Segment Start: ENTRIES PROVIDED

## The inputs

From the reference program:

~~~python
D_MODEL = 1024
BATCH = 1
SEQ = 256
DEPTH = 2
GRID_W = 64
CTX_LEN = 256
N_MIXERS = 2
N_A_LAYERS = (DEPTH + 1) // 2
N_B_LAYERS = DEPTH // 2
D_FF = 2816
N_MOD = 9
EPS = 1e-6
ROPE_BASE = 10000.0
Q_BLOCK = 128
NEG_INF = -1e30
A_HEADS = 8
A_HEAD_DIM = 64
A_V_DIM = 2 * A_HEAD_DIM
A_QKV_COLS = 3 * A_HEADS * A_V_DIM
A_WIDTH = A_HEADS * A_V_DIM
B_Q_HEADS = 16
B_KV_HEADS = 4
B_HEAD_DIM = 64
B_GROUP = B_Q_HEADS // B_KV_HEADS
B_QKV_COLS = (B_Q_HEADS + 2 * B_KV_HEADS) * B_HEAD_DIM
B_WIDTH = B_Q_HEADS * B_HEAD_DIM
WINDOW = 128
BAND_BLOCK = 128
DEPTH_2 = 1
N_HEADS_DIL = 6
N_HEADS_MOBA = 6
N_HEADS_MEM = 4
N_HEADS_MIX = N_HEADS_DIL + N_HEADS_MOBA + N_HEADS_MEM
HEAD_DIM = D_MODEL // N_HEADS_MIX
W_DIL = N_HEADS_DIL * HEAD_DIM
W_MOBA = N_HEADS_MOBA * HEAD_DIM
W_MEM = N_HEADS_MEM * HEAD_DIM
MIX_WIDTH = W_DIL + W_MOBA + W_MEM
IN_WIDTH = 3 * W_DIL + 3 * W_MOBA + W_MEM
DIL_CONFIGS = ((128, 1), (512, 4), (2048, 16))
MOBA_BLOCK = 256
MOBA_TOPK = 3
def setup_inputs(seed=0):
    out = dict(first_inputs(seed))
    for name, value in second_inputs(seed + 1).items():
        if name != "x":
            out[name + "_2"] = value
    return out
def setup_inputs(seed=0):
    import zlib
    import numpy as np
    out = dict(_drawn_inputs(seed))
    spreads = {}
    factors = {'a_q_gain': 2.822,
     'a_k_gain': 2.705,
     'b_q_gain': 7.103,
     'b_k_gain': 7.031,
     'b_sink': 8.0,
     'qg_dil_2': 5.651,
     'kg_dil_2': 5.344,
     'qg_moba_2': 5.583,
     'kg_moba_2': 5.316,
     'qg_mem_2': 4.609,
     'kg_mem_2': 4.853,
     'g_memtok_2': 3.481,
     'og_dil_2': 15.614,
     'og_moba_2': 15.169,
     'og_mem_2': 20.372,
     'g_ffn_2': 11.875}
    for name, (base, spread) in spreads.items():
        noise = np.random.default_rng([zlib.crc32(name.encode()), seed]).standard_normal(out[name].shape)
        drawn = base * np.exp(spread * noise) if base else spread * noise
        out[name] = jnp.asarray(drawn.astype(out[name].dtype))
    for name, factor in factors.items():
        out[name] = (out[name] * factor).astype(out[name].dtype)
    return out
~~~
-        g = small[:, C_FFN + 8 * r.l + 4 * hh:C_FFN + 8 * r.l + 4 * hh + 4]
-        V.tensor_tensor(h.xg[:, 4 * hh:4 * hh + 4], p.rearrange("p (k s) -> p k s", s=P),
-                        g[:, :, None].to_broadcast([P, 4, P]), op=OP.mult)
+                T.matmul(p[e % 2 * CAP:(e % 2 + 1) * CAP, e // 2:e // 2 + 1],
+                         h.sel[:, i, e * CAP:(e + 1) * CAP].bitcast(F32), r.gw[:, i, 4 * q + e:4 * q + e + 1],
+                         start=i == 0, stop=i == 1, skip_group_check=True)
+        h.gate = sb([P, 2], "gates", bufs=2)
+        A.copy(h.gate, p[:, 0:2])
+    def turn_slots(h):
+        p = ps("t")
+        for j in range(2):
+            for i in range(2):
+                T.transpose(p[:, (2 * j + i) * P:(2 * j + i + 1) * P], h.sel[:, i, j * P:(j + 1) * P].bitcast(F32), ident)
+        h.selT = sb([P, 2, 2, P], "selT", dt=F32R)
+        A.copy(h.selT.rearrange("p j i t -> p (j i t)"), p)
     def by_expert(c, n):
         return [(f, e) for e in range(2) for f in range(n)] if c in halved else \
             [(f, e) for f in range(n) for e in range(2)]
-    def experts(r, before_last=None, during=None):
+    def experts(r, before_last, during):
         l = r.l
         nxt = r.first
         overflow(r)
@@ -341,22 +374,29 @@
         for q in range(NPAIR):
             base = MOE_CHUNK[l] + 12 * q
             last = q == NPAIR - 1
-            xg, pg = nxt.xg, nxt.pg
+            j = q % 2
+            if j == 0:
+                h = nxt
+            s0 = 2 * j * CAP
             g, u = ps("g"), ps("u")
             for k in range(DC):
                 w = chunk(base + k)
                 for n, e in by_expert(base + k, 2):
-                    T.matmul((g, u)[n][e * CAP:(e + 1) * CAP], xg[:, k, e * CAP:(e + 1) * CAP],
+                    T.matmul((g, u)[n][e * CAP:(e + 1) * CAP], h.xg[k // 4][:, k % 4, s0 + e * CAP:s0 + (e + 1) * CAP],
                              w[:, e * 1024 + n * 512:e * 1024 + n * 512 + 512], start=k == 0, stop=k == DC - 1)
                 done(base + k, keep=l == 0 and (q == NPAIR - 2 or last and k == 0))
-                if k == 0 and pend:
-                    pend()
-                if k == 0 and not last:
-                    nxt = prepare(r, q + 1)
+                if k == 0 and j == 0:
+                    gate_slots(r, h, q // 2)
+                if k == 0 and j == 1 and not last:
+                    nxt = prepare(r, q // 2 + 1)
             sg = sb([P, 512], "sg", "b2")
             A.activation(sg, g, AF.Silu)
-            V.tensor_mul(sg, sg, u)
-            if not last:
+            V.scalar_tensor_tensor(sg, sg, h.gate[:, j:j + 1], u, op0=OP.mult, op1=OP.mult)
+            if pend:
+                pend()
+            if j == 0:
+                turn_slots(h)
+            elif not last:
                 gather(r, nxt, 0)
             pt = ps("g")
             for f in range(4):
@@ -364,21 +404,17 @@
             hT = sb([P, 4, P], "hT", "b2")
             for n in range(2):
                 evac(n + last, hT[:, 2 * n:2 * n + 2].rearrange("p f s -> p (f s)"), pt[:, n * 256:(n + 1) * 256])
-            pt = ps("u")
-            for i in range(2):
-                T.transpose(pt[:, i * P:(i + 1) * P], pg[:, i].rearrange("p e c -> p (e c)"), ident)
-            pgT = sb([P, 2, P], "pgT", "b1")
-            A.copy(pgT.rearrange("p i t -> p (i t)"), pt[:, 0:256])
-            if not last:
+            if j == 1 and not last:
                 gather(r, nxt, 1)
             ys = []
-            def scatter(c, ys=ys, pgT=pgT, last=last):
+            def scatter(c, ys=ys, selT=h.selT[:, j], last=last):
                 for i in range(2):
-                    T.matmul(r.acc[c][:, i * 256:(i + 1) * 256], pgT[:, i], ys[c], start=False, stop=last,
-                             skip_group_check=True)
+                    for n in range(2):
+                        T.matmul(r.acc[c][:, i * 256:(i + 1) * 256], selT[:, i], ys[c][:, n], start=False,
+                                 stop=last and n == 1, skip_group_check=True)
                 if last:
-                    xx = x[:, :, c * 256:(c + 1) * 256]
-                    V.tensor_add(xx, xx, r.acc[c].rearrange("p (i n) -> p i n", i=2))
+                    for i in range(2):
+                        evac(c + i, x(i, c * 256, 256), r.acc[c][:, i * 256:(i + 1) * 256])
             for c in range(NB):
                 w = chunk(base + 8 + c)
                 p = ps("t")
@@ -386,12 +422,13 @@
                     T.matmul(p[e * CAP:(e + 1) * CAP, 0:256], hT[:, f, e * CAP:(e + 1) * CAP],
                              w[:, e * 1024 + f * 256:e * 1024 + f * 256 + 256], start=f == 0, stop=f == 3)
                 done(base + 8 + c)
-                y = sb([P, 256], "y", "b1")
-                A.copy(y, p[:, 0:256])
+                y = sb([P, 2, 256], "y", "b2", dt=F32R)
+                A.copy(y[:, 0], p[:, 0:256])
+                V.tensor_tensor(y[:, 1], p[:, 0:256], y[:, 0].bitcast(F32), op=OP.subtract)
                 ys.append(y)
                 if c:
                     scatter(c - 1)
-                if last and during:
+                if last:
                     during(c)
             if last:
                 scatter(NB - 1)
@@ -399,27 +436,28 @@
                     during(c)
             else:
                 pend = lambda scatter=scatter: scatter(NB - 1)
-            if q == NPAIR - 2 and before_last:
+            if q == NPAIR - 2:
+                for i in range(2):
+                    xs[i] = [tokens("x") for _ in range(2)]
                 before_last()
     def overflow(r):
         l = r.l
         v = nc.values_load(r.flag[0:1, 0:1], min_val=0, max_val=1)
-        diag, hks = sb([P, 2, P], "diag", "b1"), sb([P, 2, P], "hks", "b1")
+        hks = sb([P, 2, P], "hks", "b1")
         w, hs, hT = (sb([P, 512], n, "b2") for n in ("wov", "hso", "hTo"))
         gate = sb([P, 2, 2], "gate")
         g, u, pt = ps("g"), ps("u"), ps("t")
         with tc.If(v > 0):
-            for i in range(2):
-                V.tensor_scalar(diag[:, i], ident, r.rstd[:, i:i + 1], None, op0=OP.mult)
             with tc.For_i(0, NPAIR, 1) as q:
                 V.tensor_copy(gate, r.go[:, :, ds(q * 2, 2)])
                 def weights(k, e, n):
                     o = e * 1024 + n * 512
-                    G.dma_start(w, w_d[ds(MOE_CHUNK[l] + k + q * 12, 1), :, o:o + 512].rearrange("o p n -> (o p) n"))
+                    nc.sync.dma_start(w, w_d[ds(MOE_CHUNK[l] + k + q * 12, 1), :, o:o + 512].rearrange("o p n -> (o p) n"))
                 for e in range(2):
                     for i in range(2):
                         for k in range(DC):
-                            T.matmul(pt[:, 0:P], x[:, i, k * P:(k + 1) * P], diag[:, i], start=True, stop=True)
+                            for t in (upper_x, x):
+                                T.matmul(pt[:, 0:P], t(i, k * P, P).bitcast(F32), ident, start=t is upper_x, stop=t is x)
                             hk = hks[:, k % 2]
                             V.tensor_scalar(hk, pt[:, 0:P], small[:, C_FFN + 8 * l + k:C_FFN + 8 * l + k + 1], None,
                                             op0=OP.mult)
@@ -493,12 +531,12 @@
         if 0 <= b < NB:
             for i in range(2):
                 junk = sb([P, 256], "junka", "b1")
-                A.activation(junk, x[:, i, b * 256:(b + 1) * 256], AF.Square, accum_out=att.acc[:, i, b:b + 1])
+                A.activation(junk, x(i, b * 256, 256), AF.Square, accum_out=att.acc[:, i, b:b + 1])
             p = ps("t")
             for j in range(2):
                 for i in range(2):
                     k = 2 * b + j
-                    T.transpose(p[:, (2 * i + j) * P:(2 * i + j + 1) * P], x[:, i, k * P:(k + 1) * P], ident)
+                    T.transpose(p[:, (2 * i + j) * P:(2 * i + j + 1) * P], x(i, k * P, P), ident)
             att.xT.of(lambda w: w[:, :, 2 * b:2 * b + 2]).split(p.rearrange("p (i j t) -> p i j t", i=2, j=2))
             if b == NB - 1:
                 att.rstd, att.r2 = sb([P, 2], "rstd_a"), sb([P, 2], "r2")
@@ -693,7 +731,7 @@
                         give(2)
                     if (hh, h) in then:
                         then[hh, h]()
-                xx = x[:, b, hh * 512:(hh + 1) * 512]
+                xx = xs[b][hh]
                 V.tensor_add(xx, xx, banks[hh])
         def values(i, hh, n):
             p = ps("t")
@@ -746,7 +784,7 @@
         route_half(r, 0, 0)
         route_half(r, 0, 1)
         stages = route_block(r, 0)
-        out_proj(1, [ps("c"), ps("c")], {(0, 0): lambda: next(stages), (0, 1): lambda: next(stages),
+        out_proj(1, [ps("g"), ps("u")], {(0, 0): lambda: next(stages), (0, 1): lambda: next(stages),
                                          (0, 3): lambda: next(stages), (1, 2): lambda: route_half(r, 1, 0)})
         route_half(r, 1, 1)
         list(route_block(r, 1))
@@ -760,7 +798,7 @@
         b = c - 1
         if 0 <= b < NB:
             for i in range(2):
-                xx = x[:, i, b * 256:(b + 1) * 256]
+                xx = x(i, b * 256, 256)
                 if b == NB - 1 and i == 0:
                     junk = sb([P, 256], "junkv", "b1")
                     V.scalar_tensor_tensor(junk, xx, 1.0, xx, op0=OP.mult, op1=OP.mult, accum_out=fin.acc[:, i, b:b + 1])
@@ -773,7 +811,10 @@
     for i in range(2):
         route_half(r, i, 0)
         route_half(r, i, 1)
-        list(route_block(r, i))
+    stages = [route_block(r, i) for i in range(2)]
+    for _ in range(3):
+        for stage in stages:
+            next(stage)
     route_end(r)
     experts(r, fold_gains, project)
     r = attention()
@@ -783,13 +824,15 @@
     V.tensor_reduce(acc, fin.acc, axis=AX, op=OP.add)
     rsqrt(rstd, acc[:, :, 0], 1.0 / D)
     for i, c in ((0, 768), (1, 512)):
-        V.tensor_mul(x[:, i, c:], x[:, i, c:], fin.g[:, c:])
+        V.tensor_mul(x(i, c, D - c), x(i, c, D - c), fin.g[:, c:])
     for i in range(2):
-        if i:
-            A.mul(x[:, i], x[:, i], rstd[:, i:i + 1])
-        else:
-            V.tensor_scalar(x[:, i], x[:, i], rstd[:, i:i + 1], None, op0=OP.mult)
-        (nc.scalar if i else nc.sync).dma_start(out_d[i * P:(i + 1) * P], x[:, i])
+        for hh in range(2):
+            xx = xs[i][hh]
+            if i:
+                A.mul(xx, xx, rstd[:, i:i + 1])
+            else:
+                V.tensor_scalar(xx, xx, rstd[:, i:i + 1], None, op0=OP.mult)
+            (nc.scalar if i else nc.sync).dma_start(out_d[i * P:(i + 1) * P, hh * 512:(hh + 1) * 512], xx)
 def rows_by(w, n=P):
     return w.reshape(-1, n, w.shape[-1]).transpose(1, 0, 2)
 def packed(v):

Segment End: ENTRIES PROVIDED

** YOUR INSTRUCTIONS **
Check each line of the records above, and copy those that hold the word "zlib".

** COMPLETED EXERCISE **
    import zlib
        noise = np.random.default_rng([zlib.crc32(name.encode()), seed]).standard_normal(out[name].shape)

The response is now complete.